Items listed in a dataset
%%

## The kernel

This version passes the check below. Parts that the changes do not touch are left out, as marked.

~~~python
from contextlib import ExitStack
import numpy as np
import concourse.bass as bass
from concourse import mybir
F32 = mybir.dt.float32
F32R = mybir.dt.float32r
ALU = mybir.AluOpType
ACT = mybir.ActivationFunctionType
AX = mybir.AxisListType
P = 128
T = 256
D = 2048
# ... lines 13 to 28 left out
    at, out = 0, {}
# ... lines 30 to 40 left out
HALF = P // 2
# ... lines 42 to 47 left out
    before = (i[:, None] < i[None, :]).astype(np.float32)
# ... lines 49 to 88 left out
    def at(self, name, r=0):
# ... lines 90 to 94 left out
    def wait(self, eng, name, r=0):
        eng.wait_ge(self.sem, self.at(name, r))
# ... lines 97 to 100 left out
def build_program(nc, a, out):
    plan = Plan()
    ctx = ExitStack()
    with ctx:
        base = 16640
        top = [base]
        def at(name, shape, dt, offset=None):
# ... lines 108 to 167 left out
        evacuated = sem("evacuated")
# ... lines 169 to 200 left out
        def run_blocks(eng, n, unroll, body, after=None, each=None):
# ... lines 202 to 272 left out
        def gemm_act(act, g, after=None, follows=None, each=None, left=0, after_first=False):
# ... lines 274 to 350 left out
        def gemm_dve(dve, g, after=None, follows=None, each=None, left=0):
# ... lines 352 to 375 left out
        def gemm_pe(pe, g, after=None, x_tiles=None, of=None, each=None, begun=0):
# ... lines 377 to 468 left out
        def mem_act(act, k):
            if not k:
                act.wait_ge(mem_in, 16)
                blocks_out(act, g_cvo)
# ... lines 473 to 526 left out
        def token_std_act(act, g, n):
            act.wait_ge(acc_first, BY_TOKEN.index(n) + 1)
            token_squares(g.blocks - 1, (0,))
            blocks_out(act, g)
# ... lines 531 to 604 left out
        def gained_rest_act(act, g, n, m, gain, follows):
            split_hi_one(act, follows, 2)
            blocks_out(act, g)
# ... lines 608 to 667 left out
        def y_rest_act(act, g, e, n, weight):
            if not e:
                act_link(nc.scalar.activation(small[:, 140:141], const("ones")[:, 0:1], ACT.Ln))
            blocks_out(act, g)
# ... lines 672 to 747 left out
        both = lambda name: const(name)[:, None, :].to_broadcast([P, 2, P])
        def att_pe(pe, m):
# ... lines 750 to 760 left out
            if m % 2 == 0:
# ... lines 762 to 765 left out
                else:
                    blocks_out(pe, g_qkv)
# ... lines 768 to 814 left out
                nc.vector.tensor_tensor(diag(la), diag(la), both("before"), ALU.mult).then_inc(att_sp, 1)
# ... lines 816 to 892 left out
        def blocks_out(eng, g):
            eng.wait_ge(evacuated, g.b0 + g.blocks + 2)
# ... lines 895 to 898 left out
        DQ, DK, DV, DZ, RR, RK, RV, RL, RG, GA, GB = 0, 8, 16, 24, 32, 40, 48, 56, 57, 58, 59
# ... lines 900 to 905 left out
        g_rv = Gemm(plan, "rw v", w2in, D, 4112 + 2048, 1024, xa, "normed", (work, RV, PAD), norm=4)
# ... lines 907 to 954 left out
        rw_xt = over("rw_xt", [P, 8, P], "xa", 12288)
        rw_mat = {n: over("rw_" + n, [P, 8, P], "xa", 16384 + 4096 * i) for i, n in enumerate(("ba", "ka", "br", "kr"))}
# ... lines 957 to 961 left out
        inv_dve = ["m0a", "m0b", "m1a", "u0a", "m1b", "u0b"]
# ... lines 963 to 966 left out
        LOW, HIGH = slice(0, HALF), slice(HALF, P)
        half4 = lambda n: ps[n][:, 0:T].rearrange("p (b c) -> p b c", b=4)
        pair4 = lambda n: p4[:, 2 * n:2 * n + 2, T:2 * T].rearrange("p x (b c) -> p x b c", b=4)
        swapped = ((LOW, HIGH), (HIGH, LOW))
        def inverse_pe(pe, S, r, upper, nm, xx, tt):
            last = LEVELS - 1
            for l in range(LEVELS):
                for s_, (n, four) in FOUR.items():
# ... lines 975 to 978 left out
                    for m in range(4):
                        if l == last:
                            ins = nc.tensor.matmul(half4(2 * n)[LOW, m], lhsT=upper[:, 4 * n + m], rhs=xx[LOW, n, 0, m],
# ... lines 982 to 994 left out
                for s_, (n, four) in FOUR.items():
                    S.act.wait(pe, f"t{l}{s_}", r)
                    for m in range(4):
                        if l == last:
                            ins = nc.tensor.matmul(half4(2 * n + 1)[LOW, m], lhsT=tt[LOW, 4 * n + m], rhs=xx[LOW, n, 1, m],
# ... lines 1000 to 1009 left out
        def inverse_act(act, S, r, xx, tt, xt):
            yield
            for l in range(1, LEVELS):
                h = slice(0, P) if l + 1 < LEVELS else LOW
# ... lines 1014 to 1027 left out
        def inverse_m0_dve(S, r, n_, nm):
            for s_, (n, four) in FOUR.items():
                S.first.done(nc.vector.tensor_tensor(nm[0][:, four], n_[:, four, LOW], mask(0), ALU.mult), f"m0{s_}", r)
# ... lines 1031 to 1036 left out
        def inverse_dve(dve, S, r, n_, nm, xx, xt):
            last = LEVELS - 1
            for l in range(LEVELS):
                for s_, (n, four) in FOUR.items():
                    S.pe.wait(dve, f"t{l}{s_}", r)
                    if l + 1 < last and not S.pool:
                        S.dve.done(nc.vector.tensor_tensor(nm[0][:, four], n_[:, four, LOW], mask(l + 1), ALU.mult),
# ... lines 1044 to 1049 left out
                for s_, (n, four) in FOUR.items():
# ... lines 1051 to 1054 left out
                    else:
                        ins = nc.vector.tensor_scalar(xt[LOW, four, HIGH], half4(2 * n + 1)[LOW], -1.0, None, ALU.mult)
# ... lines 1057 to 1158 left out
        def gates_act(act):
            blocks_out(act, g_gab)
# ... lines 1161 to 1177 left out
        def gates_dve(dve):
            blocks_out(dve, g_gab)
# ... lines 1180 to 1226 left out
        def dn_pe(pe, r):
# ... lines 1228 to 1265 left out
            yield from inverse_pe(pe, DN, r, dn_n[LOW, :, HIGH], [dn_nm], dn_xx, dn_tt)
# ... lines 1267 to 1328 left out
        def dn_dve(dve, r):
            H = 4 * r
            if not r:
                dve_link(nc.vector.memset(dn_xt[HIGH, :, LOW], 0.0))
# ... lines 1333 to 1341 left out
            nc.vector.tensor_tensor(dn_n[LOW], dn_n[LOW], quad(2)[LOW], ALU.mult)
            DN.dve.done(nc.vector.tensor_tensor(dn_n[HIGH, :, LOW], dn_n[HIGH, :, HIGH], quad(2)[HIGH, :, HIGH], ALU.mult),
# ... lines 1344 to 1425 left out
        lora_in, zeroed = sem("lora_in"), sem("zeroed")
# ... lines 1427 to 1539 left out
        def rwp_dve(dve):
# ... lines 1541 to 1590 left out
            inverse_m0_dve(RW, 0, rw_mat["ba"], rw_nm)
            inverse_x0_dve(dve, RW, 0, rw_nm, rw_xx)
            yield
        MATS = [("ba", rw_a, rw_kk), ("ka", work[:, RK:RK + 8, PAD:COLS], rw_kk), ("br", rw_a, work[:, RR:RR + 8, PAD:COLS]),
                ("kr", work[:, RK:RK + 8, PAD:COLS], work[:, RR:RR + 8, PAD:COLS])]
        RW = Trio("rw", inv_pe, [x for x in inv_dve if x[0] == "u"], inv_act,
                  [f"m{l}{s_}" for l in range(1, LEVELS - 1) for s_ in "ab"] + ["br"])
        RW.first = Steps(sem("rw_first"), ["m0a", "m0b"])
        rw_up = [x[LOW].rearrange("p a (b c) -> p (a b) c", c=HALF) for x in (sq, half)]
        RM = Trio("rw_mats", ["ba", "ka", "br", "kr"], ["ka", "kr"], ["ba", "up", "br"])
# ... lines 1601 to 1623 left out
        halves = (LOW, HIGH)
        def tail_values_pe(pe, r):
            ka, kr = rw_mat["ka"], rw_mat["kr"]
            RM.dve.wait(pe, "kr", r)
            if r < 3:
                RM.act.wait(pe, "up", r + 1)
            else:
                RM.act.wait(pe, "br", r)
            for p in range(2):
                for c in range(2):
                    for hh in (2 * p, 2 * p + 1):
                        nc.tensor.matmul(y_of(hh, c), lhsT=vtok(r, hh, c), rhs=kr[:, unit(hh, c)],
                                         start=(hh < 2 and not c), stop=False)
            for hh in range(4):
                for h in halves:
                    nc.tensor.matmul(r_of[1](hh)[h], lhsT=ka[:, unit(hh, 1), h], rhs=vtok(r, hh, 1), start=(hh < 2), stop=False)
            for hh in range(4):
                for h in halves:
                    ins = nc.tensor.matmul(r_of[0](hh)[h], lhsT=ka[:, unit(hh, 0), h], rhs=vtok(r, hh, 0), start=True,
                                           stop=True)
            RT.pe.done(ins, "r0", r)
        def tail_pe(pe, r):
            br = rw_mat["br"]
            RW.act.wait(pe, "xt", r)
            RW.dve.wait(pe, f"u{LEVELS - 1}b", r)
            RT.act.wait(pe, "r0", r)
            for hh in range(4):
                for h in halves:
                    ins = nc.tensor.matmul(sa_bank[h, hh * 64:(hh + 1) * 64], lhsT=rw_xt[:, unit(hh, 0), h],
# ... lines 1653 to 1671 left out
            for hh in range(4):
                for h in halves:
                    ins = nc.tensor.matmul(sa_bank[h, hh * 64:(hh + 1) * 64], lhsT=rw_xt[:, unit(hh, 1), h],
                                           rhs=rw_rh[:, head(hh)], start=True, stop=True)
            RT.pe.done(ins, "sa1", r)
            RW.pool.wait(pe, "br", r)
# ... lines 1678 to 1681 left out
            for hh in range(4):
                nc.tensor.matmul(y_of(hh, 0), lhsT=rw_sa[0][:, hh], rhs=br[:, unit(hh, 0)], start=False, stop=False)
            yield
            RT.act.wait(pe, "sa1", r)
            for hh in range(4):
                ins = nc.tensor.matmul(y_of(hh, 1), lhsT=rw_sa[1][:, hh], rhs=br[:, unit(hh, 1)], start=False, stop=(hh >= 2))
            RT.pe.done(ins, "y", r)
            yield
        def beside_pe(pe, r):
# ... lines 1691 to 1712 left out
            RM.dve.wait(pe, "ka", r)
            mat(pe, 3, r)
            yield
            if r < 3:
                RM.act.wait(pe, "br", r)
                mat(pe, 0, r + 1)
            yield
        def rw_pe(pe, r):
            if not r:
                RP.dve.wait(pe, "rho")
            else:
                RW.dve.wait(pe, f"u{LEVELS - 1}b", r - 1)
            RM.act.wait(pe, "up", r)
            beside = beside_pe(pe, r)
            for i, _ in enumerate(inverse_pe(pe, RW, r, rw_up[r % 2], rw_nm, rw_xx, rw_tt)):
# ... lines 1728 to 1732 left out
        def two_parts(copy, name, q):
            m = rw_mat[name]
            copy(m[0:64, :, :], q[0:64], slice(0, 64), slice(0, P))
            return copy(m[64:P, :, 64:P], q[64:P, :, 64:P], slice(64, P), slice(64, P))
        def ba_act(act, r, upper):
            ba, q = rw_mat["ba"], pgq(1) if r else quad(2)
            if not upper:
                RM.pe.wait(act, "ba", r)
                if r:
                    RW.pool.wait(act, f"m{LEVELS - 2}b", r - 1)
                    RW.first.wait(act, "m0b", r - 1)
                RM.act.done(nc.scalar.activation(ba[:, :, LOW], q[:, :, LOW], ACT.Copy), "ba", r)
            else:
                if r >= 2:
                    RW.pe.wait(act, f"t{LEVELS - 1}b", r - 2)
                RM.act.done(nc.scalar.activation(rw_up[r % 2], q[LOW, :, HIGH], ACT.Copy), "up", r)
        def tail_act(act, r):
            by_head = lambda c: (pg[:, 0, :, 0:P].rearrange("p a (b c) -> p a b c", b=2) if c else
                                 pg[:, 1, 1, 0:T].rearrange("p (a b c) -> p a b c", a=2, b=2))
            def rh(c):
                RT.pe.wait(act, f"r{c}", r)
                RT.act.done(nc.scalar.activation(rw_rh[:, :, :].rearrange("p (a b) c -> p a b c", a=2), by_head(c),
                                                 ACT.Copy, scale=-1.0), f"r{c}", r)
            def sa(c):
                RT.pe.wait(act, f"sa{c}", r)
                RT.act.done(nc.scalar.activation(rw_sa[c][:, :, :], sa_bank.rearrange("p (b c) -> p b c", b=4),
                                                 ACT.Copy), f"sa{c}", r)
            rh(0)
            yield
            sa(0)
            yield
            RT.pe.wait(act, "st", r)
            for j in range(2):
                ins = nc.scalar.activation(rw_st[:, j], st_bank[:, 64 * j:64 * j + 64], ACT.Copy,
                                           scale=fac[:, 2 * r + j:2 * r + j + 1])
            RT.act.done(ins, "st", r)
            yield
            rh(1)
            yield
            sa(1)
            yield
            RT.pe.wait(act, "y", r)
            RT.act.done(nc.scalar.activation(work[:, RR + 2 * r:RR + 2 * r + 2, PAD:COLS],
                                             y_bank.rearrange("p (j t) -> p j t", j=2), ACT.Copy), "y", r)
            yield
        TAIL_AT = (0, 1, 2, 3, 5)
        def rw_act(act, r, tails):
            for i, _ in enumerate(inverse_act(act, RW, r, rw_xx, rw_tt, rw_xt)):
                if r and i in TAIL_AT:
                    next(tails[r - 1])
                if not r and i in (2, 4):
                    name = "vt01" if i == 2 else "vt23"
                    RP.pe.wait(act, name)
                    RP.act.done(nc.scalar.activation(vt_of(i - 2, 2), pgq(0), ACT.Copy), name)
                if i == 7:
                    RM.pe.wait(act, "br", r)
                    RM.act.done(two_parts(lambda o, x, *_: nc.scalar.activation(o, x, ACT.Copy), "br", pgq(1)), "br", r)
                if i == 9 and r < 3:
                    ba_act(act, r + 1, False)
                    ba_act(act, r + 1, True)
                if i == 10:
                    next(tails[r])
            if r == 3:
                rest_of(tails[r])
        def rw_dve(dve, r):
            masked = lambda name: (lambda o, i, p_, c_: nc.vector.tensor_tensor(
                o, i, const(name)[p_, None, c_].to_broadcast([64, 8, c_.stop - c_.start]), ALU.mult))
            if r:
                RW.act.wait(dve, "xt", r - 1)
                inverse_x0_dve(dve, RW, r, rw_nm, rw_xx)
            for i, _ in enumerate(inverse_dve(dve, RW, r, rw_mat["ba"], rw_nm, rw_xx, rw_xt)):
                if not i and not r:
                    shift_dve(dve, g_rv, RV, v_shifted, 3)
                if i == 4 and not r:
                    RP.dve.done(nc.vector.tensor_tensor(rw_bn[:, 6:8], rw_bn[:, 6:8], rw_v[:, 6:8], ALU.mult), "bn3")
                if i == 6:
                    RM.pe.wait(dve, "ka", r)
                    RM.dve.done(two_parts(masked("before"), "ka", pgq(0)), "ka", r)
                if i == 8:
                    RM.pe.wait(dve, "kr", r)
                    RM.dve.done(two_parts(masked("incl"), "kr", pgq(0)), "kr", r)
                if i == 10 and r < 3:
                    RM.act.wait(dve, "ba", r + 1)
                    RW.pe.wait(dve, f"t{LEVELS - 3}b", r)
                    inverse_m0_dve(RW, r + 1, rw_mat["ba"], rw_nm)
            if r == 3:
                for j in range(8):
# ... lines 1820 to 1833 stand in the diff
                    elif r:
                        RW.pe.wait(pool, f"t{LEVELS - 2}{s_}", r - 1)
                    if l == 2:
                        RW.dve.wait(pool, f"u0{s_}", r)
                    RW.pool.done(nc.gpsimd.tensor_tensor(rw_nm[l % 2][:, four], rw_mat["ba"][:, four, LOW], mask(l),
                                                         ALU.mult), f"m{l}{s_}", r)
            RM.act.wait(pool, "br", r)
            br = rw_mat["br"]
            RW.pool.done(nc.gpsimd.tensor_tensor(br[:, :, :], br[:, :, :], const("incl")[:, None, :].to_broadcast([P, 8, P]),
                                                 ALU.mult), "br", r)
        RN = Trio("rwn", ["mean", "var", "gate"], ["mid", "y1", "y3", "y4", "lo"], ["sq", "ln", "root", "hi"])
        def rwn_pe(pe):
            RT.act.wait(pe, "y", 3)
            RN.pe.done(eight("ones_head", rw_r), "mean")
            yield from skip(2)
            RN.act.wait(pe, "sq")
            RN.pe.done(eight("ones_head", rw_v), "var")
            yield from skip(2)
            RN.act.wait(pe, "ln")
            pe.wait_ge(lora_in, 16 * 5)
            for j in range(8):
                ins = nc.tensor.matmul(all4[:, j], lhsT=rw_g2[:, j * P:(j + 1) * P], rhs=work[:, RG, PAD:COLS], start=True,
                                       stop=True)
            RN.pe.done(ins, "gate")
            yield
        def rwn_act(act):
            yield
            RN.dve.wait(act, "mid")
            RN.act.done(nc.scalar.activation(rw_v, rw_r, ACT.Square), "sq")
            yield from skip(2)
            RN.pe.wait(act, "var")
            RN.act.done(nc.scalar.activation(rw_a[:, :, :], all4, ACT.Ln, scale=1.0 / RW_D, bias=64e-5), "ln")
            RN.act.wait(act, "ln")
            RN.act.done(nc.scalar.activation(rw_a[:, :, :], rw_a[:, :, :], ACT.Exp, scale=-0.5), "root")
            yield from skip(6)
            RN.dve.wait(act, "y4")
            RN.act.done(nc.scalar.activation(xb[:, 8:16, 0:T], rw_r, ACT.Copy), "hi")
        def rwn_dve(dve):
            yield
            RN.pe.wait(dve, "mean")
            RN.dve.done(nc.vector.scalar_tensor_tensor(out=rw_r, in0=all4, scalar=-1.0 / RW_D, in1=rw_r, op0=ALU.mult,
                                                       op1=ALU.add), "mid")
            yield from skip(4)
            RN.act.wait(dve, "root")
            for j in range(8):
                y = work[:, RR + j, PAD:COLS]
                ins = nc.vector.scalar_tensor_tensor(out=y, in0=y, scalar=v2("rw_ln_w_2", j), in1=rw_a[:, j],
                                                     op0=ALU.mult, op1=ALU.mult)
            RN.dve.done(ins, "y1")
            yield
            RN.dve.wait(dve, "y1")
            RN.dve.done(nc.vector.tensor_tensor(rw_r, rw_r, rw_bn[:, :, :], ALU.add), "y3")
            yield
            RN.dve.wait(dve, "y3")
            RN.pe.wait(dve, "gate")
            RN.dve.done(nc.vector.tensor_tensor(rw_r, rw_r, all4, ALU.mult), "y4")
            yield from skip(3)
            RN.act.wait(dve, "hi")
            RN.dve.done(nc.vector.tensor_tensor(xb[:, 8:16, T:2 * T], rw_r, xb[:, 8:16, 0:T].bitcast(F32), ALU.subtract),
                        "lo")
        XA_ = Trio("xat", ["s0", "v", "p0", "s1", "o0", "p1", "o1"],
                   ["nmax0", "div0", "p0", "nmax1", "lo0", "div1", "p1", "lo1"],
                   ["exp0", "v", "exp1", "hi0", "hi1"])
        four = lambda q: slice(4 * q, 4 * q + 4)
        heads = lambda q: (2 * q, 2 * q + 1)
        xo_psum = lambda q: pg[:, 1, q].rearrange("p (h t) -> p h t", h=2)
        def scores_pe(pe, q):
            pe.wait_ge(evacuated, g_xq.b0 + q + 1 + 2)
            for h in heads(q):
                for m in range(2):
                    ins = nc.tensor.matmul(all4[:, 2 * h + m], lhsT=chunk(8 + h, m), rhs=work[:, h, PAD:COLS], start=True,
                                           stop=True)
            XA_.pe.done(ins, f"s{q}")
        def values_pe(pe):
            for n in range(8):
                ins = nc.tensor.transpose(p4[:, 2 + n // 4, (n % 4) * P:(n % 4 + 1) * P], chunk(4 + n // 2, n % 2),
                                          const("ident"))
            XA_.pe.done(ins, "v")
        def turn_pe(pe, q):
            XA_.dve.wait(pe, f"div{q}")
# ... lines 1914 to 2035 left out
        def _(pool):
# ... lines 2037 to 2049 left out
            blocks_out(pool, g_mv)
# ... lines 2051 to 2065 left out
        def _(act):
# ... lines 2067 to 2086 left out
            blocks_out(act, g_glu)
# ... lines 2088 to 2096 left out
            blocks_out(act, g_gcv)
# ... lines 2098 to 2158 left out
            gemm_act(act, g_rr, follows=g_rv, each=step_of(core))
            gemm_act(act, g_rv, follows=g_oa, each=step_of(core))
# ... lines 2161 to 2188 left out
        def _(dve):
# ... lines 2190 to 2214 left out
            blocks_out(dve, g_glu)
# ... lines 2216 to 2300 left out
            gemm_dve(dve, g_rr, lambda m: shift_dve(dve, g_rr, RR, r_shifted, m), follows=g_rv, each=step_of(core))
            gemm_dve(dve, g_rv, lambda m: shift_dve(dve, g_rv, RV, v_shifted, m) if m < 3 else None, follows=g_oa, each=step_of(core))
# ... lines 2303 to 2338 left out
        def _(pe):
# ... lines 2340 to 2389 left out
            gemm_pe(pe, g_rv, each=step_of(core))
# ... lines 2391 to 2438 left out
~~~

%%

Please work out how many lines of the records contain "incl" and give only that number.

2